[Collected data]
==*==
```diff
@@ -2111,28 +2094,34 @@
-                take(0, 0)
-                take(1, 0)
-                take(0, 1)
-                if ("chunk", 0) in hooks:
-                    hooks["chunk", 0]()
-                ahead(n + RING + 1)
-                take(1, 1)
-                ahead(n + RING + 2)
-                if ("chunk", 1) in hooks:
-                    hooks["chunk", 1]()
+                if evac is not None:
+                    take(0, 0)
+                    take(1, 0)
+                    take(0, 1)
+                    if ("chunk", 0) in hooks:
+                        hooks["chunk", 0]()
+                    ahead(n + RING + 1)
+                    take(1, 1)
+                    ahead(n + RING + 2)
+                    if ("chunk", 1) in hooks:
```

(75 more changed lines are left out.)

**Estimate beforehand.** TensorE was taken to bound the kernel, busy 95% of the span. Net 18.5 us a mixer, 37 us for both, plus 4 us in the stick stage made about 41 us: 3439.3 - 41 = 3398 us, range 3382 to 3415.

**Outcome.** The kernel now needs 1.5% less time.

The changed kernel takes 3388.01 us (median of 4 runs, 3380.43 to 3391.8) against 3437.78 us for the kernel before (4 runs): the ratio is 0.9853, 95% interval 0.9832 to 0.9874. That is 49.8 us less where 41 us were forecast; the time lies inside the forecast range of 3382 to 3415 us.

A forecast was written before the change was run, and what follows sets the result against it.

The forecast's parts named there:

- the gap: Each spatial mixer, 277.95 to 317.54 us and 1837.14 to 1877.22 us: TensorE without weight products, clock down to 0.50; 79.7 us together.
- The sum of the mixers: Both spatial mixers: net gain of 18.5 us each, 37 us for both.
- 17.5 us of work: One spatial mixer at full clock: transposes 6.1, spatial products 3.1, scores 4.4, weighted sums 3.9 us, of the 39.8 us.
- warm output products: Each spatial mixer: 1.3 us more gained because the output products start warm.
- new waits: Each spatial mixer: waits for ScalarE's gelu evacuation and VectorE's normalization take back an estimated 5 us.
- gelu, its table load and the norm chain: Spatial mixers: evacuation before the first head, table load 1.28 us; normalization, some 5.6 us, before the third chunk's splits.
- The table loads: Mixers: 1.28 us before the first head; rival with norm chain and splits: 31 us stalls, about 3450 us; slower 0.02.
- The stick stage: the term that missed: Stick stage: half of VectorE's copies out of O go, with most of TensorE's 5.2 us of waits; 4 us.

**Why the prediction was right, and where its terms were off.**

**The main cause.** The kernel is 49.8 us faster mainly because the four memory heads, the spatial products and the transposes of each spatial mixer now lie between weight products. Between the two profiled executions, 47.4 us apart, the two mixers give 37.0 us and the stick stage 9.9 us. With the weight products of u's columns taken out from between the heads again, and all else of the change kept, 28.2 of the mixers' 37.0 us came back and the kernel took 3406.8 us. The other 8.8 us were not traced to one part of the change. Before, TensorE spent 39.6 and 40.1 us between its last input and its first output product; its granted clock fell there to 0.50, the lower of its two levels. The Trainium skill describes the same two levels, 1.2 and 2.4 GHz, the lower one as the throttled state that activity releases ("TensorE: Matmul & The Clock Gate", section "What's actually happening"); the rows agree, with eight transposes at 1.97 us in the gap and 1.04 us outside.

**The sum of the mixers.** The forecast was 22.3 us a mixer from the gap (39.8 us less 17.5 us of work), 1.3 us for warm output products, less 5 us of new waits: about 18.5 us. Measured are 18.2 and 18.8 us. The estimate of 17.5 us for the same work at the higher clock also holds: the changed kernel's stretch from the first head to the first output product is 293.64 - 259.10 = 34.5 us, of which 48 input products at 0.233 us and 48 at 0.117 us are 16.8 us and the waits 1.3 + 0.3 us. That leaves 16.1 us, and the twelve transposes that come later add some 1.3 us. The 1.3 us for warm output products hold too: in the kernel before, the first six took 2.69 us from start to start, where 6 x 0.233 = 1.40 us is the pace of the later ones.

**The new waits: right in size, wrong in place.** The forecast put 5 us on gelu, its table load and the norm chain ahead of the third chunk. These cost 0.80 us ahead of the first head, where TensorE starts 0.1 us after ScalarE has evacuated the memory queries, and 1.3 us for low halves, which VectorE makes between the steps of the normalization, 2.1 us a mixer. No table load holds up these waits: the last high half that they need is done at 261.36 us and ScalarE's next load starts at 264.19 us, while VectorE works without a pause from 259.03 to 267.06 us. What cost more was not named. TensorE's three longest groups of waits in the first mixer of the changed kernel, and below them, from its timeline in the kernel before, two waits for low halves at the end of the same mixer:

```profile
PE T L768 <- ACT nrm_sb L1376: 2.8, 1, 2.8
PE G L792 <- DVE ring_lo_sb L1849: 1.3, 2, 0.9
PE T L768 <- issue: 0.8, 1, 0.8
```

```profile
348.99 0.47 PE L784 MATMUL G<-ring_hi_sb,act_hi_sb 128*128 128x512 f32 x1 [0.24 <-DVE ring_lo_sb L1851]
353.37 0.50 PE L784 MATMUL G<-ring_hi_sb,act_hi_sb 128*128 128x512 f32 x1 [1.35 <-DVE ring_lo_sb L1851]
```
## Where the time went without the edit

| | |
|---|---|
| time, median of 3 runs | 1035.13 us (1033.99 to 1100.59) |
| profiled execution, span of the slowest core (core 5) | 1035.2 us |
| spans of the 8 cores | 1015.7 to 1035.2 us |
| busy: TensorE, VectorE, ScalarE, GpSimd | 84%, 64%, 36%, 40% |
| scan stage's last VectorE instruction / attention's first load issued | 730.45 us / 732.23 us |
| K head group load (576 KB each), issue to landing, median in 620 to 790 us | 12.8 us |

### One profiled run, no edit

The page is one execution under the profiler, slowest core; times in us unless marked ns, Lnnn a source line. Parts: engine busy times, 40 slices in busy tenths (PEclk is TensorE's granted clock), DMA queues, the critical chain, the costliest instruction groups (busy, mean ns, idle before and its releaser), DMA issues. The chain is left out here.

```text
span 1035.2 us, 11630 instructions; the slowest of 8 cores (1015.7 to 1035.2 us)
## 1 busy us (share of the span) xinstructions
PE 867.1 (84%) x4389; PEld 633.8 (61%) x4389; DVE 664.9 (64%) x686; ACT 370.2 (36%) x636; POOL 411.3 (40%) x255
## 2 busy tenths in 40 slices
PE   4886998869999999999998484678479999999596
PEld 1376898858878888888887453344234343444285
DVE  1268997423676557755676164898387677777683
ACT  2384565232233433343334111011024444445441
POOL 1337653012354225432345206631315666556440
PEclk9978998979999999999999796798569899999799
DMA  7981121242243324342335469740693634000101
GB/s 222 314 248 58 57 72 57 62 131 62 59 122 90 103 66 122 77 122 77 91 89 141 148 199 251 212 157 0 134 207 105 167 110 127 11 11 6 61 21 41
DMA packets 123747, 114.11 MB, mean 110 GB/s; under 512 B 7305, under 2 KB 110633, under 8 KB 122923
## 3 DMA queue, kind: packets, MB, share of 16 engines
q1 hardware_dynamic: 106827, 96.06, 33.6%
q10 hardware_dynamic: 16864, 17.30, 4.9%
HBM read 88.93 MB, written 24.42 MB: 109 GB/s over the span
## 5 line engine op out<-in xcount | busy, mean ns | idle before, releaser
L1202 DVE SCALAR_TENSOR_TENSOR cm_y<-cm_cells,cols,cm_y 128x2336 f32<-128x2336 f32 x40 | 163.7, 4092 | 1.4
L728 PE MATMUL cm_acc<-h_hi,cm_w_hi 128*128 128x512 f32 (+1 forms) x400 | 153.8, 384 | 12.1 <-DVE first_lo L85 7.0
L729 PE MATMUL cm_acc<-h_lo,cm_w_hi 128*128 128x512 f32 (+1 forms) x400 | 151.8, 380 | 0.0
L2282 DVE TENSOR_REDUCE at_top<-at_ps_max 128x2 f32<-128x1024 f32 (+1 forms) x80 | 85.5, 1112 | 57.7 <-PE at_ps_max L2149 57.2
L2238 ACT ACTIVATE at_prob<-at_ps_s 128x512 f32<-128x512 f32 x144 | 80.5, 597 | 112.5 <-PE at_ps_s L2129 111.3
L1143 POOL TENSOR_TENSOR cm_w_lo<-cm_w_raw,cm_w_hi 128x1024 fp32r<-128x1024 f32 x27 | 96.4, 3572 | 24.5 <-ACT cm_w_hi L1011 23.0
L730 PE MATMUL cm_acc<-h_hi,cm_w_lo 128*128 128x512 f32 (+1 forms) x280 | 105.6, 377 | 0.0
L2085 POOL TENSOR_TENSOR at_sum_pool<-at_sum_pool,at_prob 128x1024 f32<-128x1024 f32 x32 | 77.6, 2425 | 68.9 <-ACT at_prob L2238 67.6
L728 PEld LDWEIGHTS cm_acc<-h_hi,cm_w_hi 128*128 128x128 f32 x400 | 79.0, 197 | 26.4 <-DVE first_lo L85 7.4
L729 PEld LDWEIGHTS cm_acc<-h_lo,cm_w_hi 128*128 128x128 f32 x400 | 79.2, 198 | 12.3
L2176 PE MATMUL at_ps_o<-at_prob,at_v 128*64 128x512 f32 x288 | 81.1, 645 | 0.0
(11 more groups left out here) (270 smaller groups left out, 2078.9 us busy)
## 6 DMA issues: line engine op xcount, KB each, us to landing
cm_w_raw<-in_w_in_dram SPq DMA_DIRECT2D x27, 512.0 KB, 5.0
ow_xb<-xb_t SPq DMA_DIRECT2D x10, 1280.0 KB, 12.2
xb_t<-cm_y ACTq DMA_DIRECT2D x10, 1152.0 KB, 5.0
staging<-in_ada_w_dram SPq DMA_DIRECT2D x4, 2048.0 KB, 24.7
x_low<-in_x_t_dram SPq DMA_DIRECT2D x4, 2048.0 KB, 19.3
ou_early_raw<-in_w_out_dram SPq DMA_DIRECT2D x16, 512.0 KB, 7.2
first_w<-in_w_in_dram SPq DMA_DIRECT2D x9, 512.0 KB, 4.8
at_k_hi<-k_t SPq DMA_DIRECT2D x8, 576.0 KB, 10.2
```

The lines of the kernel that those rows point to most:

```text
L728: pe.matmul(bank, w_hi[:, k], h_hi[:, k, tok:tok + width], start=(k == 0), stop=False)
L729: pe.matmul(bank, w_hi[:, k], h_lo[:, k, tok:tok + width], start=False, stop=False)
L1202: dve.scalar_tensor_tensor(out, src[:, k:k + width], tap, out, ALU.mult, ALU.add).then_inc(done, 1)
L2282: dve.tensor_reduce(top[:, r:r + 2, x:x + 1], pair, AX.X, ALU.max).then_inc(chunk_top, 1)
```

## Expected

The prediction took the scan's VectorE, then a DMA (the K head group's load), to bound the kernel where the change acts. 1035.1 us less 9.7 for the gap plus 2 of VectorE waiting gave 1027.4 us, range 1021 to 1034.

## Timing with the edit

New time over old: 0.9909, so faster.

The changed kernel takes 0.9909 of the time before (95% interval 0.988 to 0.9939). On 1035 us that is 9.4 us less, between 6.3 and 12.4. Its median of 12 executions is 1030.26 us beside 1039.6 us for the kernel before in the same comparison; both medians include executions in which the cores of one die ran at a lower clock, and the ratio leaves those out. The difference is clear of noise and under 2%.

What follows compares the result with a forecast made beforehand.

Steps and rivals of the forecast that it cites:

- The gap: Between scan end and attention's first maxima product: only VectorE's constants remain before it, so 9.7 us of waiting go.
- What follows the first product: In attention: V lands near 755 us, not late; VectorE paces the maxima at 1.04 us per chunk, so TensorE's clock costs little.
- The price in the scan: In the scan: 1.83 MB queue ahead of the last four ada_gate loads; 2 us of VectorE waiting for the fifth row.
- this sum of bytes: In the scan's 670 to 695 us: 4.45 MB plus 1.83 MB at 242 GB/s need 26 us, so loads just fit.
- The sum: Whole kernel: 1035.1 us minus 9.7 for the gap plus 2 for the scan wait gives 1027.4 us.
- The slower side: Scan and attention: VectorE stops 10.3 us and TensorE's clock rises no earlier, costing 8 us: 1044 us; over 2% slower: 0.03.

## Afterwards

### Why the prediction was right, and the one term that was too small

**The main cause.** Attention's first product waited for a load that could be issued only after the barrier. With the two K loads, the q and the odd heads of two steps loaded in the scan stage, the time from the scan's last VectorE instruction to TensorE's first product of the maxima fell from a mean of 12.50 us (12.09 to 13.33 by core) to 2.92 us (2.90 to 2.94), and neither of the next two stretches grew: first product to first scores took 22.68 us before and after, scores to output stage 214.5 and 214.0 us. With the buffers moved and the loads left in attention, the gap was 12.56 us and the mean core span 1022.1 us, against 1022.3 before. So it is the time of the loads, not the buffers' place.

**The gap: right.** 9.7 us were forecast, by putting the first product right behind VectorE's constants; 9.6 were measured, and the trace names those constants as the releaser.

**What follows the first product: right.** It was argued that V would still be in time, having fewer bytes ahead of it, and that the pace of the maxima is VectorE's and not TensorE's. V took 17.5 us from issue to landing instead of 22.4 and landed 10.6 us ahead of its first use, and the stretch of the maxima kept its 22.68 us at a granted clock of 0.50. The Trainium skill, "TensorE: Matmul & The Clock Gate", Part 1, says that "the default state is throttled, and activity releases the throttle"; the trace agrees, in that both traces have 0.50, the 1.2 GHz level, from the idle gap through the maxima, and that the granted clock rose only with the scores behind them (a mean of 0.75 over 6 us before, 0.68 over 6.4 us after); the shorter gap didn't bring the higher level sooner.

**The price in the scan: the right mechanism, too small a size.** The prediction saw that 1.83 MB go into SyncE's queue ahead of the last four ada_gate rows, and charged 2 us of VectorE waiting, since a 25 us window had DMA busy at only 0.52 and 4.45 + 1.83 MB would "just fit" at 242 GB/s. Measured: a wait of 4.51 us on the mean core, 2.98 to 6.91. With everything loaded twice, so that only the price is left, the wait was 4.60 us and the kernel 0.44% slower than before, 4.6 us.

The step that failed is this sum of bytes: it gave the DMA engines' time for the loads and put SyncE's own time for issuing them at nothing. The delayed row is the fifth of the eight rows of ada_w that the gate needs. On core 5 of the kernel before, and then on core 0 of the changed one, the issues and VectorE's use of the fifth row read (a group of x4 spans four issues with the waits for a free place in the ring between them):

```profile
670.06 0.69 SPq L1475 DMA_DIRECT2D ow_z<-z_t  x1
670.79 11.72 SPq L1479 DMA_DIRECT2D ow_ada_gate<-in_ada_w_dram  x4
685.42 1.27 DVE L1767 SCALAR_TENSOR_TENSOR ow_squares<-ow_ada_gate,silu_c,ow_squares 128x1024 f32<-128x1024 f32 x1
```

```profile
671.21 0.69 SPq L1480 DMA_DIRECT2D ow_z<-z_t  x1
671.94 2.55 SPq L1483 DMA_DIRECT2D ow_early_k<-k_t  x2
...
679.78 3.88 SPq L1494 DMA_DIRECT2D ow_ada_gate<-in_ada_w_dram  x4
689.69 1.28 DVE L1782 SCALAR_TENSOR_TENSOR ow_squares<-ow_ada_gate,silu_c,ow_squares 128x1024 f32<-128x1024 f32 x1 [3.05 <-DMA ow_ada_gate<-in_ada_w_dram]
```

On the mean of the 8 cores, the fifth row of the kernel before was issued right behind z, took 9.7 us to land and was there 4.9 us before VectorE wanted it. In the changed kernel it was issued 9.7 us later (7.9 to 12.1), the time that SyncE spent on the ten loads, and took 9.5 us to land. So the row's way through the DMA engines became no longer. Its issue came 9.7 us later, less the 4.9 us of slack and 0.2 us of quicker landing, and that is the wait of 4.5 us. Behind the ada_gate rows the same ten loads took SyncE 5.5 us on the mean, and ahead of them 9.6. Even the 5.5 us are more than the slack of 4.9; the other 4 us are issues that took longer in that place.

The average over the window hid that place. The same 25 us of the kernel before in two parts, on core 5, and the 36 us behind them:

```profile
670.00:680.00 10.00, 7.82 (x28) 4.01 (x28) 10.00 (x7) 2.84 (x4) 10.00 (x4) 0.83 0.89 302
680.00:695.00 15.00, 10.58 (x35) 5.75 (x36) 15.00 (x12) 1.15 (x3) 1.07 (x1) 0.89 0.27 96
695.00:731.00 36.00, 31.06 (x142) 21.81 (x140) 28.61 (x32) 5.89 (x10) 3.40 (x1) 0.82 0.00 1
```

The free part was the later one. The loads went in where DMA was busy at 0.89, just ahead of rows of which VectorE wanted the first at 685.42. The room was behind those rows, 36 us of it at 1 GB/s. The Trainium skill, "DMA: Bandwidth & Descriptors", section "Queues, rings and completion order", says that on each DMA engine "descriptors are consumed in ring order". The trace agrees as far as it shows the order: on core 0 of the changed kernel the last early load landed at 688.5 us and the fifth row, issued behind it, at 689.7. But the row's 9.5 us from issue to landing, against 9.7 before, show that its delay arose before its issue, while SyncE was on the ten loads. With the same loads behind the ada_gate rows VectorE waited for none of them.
==*==
Using the data above, transcribe the lines that run from the line with "3382 to 3415." to the line with "1.5% less time.", both ends kept, and output nothing else.

**Estimate beforehand.** TensorE was taken to bound the kernel, busy 95% of the span. Net 18.5 us a mixer, 37 us for both, plus 4 us in the stick stage made about 41 us: 3439.3 - 41 = 3398 us, range 3382 to 3415.

**Outcome.** The kernel now needs 1.5% less time.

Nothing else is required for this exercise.